About this task: Search the records for the string "bias" and copy every line where it turns up.

[Records from a dataset]
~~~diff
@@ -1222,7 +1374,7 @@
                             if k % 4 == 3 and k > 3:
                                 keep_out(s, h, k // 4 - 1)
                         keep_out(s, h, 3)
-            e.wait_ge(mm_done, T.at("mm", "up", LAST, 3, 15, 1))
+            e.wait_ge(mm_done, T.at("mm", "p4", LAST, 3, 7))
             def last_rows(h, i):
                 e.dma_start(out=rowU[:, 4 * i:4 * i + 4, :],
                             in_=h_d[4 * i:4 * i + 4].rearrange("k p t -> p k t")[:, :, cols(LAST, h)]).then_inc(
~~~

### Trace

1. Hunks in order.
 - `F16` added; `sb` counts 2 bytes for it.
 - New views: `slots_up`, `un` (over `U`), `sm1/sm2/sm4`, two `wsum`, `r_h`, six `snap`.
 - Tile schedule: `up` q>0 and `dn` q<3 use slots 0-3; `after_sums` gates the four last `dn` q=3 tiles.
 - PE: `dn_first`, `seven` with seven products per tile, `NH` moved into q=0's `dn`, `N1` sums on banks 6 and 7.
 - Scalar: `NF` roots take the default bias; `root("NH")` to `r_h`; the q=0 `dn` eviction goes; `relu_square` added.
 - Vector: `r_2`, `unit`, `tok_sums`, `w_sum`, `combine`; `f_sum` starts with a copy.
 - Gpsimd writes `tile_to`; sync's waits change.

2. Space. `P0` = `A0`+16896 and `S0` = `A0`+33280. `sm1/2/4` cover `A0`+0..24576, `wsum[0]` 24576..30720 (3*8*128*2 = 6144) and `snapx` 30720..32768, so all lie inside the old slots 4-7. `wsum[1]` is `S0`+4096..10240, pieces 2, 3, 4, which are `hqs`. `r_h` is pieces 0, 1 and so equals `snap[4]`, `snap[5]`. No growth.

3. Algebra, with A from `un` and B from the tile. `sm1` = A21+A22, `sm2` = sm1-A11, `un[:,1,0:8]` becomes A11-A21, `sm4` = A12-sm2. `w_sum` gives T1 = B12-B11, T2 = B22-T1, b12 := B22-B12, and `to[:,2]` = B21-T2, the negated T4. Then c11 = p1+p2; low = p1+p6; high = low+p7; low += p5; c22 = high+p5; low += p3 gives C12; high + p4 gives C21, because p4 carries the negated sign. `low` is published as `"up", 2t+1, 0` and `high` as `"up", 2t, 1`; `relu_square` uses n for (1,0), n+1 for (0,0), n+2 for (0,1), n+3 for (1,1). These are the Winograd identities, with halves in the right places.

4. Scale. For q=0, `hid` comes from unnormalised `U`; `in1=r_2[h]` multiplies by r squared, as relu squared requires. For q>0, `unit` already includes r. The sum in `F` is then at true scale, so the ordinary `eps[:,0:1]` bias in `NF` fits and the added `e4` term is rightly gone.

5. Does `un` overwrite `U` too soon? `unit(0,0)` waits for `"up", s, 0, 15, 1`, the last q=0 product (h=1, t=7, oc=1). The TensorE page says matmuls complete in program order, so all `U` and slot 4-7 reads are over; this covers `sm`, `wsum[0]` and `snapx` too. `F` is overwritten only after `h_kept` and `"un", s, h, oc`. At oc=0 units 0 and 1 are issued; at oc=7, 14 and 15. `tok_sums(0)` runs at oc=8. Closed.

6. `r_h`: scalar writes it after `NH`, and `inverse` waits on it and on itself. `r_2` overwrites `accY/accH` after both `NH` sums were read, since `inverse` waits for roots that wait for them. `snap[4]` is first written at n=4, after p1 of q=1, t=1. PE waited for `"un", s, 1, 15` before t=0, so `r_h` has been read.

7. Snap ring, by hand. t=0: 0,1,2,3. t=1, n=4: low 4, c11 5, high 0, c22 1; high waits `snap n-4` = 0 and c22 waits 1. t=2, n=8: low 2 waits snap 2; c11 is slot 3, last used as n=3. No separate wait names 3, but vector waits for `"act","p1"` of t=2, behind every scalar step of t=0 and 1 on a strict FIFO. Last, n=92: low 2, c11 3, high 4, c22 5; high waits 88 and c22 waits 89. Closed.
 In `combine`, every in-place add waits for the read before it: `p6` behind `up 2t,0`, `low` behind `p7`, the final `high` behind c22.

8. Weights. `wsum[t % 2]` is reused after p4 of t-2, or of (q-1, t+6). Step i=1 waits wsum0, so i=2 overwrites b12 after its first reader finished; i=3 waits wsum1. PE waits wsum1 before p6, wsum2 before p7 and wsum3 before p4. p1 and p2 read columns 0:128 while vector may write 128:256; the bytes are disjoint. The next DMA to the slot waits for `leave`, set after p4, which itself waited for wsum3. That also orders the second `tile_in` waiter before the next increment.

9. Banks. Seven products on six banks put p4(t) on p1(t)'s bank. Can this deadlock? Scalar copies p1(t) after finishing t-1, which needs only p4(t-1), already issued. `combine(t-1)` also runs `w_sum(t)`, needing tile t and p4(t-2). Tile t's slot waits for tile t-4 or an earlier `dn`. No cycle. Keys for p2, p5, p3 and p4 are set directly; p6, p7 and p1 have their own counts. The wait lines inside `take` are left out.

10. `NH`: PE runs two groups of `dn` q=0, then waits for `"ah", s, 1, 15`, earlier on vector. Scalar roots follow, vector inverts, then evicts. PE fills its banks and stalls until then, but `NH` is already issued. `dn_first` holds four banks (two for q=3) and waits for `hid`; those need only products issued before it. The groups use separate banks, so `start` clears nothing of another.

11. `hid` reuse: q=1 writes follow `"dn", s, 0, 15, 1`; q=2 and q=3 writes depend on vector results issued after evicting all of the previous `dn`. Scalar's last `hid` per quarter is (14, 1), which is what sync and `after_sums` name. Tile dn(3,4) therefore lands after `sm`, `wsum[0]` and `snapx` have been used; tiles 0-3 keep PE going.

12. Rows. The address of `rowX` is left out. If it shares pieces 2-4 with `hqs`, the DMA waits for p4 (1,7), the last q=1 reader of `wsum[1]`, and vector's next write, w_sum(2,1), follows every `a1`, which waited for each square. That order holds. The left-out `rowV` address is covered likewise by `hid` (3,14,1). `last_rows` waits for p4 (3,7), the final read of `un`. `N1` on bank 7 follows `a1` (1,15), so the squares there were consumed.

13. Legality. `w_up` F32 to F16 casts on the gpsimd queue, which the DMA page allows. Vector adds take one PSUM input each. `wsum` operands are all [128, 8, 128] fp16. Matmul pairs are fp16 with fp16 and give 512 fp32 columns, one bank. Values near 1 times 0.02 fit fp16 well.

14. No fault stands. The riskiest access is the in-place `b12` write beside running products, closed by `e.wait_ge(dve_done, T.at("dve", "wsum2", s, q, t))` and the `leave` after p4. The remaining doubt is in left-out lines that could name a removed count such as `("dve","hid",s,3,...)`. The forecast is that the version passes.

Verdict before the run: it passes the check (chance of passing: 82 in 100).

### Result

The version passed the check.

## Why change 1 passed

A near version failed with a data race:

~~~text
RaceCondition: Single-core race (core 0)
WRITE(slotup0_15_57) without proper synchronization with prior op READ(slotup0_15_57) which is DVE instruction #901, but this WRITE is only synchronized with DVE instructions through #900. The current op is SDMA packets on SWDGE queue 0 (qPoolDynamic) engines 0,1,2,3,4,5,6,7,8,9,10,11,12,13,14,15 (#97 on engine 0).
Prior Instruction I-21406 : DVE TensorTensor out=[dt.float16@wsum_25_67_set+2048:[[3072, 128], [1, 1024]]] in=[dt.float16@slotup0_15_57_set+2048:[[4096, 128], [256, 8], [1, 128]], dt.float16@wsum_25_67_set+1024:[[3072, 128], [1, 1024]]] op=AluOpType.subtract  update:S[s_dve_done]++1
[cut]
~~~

Expected answer:
 - Scalar: `NF` roots take the default bias; `root("NH")` to `r_h`; the q=0 `dn` eviction goes; `relu_square` added.
4. Scale. For q=0, `hid` comes from unnormalised `U`; `in1=r_2[h]` multiplies by r squared, as relu squared requires. For q>0, `unit` already includes r. The sum in `F` is then at true scale, so the ordinary `eps[:,0:1]` bias in `NF` fits and the added `e4` term is rightly gone.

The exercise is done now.